§ Task instructions
Quote exactly and only this range of lines in the data below: the line that holds "key = jax.random.key(seed)" to the line that holds "nrm(ks[19], (DEPTH, 2", both included.

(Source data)

________________________________________

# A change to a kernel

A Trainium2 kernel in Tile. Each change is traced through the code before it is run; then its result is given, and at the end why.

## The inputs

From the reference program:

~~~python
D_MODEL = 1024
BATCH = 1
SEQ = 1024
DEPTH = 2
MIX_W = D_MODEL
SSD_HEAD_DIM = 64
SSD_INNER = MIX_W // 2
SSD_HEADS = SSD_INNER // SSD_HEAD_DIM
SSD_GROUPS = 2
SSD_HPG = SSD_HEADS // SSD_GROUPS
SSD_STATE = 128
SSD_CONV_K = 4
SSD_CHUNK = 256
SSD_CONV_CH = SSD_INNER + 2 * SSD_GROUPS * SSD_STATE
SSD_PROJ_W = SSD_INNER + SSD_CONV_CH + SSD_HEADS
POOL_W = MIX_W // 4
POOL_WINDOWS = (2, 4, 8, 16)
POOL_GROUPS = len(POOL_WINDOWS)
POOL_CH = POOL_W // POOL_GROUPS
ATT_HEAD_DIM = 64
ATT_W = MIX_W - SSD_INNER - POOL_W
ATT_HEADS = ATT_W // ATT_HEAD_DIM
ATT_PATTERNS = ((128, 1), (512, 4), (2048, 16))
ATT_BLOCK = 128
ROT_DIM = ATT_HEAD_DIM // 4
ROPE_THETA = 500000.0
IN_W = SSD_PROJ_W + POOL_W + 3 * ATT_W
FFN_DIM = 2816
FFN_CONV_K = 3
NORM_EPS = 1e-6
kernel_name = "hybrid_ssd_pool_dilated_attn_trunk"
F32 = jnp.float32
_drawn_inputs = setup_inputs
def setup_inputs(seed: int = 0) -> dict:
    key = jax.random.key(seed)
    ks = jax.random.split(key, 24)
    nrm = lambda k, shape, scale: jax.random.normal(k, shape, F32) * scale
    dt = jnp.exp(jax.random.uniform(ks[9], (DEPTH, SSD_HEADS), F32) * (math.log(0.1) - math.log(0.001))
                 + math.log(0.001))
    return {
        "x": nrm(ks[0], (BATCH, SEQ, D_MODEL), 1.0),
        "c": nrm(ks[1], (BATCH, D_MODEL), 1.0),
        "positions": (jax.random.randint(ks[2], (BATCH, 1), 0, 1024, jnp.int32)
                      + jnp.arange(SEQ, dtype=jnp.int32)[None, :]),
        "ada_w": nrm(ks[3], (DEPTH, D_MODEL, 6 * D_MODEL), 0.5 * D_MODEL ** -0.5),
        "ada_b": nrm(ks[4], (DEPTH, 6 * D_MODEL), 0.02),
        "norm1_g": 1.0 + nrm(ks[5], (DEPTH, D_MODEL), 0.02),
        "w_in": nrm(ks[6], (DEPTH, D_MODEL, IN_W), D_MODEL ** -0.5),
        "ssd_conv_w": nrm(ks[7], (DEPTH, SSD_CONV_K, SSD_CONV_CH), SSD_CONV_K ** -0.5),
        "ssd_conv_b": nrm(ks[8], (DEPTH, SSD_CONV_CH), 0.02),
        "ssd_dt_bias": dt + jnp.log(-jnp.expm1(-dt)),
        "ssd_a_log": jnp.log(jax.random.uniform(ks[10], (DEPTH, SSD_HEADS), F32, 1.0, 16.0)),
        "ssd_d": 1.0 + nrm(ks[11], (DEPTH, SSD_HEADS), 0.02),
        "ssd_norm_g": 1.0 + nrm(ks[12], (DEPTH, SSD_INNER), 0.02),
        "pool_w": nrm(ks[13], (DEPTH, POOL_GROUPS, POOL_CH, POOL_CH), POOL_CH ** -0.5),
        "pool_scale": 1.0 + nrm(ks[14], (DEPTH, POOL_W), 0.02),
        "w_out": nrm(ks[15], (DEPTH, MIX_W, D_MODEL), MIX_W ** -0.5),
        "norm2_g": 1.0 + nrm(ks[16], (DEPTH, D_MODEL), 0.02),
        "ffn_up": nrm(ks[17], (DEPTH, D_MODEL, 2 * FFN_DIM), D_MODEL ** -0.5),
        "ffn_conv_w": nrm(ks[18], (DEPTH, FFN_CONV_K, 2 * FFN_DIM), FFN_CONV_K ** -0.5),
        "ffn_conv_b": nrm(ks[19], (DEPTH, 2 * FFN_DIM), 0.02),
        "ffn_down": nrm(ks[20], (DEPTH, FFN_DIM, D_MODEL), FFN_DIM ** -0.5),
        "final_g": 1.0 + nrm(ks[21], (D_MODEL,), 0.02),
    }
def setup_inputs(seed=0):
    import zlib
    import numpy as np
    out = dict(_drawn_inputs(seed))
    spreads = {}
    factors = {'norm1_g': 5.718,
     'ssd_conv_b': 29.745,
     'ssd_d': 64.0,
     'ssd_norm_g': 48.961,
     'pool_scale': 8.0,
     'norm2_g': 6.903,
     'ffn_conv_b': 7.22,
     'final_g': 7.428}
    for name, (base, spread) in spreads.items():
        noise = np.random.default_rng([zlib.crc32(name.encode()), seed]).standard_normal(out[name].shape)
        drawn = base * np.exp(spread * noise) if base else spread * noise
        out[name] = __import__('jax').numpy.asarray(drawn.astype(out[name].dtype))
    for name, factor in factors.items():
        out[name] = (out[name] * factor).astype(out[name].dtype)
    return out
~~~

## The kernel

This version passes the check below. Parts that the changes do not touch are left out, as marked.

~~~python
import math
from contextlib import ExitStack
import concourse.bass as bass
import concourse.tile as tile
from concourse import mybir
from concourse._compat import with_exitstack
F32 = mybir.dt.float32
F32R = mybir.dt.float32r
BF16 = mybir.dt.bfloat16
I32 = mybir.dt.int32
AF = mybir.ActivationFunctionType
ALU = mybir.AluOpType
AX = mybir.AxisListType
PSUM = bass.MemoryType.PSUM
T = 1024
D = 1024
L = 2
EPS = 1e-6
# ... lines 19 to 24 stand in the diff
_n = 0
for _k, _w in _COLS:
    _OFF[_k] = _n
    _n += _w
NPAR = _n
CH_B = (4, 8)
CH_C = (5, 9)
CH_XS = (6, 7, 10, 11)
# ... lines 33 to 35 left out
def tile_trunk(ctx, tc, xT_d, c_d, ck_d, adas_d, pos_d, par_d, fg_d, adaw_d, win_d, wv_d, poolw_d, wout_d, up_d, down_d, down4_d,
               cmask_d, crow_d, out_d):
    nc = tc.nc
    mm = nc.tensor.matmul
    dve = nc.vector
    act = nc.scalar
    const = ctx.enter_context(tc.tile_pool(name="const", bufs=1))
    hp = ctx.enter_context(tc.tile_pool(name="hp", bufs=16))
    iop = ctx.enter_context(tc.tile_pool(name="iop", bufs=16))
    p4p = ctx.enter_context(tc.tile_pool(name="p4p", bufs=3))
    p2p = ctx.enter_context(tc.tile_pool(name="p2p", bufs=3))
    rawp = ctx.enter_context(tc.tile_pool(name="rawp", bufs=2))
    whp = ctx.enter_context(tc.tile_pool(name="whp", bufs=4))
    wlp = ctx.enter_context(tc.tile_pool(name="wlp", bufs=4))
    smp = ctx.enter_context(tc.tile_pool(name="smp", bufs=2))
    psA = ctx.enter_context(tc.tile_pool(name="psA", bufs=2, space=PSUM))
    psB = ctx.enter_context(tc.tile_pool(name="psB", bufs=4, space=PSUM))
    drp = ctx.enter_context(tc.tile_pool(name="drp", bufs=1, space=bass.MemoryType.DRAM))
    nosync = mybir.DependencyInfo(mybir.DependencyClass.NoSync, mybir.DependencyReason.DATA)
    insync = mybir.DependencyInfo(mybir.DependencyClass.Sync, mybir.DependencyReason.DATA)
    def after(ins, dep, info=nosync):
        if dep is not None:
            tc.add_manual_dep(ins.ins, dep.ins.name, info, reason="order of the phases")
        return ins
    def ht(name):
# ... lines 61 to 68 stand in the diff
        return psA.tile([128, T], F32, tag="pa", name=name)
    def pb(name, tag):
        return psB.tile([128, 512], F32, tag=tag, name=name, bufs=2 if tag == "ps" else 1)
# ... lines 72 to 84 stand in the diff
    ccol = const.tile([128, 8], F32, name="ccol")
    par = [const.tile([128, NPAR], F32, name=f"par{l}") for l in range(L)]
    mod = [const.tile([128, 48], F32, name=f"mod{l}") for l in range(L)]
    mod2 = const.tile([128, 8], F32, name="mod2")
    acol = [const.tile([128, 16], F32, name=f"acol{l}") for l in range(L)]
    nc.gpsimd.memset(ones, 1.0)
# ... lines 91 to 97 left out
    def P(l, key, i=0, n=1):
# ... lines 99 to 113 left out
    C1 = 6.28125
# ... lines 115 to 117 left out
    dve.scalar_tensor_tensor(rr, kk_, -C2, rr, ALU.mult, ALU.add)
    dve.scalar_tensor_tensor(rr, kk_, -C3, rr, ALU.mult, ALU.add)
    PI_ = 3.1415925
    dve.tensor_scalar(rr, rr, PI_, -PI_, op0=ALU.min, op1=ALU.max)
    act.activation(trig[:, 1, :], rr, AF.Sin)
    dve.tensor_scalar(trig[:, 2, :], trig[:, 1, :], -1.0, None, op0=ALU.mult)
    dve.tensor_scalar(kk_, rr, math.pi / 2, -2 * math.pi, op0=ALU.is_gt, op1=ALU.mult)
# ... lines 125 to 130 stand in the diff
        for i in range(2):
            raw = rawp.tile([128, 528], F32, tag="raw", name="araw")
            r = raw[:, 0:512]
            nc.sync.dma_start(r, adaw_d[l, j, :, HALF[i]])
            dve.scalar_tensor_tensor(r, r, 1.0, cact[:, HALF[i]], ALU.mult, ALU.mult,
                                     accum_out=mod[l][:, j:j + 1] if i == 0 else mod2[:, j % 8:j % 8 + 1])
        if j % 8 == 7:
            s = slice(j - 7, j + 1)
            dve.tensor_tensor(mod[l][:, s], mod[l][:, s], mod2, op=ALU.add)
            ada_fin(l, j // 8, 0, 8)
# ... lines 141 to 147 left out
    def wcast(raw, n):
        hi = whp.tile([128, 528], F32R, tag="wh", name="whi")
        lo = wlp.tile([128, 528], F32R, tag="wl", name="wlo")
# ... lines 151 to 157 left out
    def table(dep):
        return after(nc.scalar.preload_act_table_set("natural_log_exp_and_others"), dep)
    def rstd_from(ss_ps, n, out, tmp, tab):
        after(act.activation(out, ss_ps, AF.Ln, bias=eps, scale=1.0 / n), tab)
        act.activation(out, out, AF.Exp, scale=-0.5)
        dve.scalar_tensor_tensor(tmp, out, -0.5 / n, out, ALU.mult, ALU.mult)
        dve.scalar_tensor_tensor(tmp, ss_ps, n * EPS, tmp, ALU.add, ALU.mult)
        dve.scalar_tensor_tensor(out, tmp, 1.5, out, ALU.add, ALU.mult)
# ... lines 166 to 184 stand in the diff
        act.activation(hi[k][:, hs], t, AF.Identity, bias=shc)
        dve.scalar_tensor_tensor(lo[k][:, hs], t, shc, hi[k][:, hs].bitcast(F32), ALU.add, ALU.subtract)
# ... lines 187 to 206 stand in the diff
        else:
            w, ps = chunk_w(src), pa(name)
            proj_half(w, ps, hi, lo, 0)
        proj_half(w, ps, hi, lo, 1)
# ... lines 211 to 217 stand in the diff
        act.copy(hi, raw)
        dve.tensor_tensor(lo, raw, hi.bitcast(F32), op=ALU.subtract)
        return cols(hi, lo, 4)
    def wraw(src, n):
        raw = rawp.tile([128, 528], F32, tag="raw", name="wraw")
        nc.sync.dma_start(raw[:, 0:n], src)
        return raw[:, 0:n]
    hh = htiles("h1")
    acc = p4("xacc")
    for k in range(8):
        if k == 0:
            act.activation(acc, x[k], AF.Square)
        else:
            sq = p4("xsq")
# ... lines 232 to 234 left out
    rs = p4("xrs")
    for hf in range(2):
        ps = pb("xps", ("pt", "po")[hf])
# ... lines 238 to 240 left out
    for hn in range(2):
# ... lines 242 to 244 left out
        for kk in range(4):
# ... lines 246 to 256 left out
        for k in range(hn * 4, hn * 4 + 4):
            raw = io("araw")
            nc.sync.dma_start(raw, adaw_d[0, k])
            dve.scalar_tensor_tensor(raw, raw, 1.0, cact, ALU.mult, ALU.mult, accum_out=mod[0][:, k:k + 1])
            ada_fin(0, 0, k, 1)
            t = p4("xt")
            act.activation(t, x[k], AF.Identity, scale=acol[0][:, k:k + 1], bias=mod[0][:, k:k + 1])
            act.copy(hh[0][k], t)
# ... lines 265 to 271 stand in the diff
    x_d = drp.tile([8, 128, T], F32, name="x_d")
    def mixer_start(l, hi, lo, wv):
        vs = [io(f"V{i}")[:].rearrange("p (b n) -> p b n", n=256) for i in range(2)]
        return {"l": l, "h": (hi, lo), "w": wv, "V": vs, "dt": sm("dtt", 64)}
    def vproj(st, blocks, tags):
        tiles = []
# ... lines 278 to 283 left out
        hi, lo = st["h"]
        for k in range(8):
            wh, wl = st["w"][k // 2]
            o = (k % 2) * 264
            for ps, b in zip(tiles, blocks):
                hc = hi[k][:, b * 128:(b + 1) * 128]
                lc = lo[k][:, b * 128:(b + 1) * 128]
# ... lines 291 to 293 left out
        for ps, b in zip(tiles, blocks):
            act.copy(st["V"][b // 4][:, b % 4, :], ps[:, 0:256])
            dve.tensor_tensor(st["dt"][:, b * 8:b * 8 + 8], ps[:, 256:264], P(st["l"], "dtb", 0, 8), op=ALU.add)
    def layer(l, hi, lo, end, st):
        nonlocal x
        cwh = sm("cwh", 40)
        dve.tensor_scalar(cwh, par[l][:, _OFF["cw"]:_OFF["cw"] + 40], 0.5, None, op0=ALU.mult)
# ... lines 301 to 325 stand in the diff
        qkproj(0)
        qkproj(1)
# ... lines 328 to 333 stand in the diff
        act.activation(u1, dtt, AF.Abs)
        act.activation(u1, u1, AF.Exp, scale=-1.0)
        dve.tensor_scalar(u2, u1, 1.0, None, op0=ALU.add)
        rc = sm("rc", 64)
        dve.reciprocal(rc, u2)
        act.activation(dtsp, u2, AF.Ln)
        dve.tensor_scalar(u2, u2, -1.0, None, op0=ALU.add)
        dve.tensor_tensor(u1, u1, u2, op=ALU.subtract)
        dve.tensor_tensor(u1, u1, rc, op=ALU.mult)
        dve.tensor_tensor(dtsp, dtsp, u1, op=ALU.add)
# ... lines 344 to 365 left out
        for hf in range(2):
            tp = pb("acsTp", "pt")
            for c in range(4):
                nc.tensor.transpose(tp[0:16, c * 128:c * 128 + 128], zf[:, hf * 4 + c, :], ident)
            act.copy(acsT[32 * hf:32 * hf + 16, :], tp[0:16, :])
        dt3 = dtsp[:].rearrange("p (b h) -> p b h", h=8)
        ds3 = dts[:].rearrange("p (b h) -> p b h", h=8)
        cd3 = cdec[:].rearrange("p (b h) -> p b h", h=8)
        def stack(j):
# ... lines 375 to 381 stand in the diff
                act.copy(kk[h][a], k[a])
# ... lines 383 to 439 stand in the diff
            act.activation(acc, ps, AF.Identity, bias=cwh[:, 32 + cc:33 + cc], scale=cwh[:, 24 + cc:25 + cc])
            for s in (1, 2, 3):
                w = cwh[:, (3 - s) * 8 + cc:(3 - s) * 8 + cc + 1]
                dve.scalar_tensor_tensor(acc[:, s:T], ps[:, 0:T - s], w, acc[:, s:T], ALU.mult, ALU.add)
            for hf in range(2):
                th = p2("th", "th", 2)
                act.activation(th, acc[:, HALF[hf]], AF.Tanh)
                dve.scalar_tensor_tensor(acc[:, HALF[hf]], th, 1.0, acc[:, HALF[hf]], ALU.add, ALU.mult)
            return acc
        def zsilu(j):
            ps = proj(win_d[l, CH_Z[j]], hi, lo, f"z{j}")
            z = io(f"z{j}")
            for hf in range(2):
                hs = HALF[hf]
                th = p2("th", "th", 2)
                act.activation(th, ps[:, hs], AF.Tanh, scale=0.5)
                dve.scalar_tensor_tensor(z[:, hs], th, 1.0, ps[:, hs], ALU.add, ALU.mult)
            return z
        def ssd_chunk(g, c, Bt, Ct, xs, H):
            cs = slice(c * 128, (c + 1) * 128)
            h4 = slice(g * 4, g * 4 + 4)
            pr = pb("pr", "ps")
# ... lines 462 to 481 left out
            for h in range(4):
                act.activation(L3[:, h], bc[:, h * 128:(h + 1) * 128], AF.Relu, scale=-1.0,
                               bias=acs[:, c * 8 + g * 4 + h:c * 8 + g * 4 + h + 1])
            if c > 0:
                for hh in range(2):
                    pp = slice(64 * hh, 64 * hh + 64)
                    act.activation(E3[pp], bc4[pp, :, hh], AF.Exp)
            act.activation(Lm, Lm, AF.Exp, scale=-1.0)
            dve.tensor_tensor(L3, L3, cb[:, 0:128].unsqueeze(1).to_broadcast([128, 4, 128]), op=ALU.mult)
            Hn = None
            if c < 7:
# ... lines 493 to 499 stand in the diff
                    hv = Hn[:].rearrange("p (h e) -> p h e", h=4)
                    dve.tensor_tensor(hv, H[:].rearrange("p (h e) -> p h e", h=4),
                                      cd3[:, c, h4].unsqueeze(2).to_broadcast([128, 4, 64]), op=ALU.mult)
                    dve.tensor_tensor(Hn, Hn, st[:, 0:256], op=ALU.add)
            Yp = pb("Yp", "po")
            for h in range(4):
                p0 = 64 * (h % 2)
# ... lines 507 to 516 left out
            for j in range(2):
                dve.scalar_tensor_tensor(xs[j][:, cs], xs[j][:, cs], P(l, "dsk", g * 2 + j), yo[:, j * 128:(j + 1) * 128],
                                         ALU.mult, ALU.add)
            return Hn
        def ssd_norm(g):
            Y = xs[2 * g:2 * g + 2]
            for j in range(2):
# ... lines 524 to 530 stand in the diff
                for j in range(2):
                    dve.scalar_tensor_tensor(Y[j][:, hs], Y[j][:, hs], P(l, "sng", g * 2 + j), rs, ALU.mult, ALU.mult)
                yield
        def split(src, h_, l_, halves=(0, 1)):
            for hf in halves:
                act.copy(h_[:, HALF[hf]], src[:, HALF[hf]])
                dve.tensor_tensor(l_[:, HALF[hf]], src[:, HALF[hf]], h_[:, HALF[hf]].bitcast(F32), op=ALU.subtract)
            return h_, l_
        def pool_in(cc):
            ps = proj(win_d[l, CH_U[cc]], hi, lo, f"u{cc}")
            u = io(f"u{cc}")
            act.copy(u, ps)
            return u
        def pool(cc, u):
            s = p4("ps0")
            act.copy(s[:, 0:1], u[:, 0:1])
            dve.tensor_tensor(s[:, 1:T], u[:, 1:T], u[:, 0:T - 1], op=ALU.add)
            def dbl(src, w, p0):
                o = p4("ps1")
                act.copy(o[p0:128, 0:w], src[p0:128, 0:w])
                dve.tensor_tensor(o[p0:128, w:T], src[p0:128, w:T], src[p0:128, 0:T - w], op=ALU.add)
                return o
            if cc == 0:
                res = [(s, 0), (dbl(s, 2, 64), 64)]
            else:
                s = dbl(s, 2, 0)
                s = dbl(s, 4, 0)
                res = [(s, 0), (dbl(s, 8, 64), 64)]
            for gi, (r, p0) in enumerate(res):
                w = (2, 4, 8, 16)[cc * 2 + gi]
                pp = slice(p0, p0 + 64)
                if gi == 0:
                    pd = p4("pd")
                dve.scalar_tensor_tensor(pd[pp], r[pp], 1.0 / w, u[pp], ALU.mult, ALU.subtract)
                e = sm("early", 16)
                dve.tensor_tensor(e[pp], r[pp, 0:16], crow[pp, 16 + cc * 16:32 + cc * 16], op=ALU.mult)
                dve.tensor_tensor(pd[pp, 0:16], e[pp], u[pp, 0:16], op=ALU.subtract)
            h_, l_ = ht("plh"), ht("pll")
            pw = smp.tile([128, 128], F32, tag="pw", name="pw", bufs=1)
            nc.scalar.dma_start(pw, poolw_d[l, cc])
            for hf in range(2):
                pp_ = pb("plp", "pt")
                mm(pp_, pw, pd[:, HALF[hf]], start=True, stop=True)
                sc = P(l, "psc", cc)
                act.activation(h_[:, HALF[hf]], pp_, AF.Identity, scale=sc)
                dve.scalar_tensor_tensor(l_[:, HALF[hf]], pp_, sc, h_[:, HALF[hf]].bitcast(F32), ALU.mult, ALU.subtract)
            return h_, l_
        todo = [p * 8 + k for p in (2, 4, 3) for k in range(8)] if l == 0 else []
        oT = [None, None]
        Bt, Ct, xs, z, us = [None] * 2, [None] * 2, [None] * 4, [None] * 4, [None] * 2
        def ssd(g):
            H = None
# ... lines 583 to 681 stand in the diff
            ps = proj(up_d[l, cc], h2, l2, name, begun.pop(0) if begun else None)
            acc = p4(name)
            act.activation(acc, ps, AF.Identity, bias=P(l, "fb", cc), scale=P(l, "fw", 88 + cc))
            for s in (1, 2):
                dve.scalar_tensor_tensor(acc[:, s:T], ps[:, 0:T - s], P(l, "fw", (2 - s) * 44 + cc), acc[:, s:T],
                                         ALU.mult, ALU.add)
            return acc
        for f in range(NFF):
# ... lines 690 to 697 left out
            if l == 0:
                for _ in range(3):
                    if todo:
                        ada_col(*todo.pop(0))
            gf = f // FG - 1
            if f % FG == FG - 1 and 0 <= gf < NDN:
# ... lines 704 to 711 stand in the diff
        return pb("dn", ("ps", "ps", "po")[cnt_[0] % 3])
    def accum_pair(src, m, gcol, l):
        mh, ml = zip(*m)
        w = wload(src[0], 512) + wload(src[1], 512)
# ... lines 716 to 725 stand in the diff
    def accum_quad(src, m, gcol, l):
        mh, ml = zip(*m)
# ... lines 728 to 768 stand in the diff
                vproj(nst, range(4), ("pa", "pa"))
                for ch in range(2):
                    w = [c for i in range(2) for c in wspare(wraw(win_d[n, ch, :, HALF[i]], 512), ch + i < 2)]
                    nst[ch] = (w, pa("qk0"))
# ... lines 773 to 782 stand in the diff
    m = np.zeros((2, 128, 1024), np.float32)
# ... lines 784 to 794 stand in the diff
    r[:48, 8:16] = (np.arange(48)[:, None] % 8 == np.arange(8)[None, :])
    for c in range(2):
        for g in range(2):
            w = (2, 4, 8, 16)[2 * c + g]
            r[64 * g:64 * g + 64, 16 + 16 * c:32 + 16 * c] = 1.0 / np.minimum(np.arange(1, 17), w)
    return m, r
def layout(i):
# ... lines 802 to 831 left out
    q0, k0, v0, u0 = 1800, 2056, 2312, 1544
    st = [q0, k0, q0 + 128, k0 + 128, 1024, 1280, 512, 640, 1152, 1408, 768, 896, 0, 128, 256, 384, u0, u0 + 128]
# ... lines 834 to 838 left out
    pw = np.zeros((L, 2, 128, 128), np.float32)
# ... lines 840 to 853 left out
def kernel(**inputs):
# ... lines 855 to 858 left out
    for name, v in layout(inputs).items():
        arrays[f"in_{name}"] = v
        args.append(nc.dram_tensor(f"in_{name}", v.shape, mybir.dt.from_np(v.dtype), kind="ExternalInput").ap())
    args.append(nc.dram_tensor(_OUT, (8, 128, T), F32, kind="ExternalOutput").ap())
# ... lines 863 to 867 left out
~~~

________________________________________

§ Response
    key = jax.random.key(seed)
    ks = jax.random.split(key, 24)
    nrm = lambda k, shape, scale: jax.random.normal(k, shape, F32) * scale
    dt = jnp.exp(jax.random.uniform(ks[9], (DEPTH, SSD_HEADS), F32) * (math.log(0.1) - math.log(0.001))
                 + math.log(0.001))
    return {
        "x": nrm(ks[0], (BATCH, SEQ, D_MODEL), 1.0),
        "c": nrm(ks[1], (BATCH, D_MODEL), 1.0),
        "positions": (jax.random.randint(ks[2], (BATCH, 1), 0, 1024, jnp.int32)
                      + jnp.arange(SEQ, dtype=jnp.int32)[None, :]),
        "ada_w": nrm(ks[3], (DEPTH, D_MODEL, 6 * D_MODEL), 0.5 * D_MODEL ** -0.5),
        "ada_b": nrm(ks[4], (DEPTH, 6 * D_MODEL), 0.02),
        "norm1_g": 1.0 + nrm(ks[5], (DEPTH, D_MODEL), 0.02),
        "w_in": nrm(ks[6], (DEPTH, D_MODEL, IN_W), D_MODEL ** -0.5),
        "ssd_conv_w": nrm(ks[7], (DEPTH, SSD_CONV_K, SSD_CONV_CH), SSD_CONV_K ** -0.5),
        "ssd_conv_b": nrm(ks[8], (DEPTH, SSD_CONV_CH), 0.02),
        "ssd_dt_bias": dt + jnp.log(-jnp.expm1(-dt)),
        "ssd_a_log": jnp.log(jax.random.uniform(ks[10], (DEPTH, SSD_HEADS), F32, 1.0, 16.0)),
        "ssd_d": 1.0 + nrm(ks[11], (DEPTH, SSD_HEADS), 0.02),
        "ssd_norm_g": 1.0 + nrm(ks[12], (DEPTH, SSD_INNER), 0.02),
        "pool_w": nrm(ks[13], (DEPTH, POOL_GROUPS, POOL_CH, POOL_CH), POOL_CH ** -0.5),
        "pool_scale": 1.0 + nrm(ks[14], (DEPTH, POOL_W), 0.02),
        "w_out": nrm(ks[15], (DEPTH, MIX_W, D_MODEL), MIX_W ** -0.5),
        "norm2_g": 1.0 + nrm(ks[16], (DEPTH, D_MODEL), 0.02),
        "ffn_up": nrm(ks[17], (DEPTH, D_MODEL, 2 * FFN_DIM), D_MODEL ** -0.5),
        "ffn_conv_w": nrm(ks[18], (DEPTH, FFN_CONV_K, 2 * FFN_DIM), FFN_CONV_K ** -0.5),
        "ffn_conv_b": nrm(ks[19], (DEPTH, 2 * FFN_DIM), 0.02),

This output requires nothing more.